▶ [EXERCISE PROMPT]: Select every line below containing the word "rearrange".
──────── DATA UNDER STUDY
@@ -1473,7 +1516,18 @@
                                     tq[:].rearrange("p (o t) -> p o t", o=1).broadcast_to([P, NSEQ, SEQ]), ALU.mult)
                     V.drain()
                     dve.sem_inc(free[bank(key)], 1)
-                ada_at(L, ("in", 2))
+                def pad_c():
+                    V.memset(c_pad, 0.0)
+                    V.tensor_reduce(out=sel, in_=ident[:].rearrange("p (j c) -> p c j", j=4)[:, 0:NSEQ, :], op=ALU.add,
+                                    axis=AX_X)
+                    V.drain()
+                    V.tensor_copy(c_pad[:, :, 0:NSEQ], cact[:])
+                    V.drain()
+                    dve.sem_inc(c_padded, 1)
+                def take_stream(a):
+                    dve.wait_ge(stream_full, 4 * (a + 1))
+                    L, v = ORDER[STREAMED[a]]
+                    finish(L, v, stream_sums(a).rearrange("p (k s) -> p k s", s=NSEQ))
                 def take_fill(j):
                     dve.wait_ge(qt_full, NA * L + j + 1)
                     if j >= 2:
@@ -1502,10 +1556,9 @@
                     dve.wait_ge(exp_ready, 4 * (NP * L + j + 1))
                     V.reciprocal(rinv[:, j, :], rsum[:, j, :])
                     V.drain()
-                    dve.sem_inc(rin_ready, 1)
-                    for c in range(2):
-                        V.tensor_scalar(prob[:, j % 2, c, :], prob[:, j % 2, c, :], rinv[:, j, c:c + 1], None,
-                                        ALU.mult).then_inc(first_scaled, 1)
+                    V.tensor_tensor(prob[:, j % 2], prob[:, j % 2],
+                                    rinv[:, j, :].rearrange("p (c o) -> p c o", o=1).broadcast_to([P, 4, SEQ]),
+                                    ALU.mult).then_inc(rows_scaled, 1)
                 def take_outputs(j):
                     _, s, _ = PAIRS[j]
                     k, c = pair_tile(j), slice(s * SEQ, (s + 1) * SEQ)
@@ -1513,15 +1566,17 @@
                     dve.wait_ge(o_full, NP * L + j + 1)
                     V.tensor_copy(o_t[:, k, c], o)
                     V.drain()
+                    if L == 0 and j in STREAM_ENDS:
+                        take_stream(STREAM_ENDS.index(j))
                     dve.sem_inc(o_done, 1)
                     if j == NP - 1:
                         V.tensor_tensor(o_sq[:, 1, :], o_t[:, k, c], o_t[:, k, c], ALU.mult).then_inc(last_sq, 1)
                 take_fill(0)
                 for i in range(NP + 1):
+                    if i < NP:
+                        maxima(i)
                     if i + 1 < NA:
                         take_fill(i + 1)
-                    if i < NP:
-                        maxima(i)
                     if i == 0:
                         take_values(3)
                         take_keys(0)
────────────────
▶ [TASK OUTPUT]:
                                     tq[:].rearrange("p (o t) -> p o t", o=1).broadcast_to([P, NSEQ, SEQ]), ALU.mult)
+                    V.tensor_reduce(out=sel, in_=ident[:].rearrange("p (j c) -> p c j", j=4)[:, 0:NSEQ, :], op=ALU.add,
+                    finish(L, v, stream_sums(a).rearrange("p (k s) -> p k s", s=NSEQ))
+                                    rinv[:, j, :].rearrange("p (c o) -> p c o", o=1).broadcast_to([P, 4, SEQ]),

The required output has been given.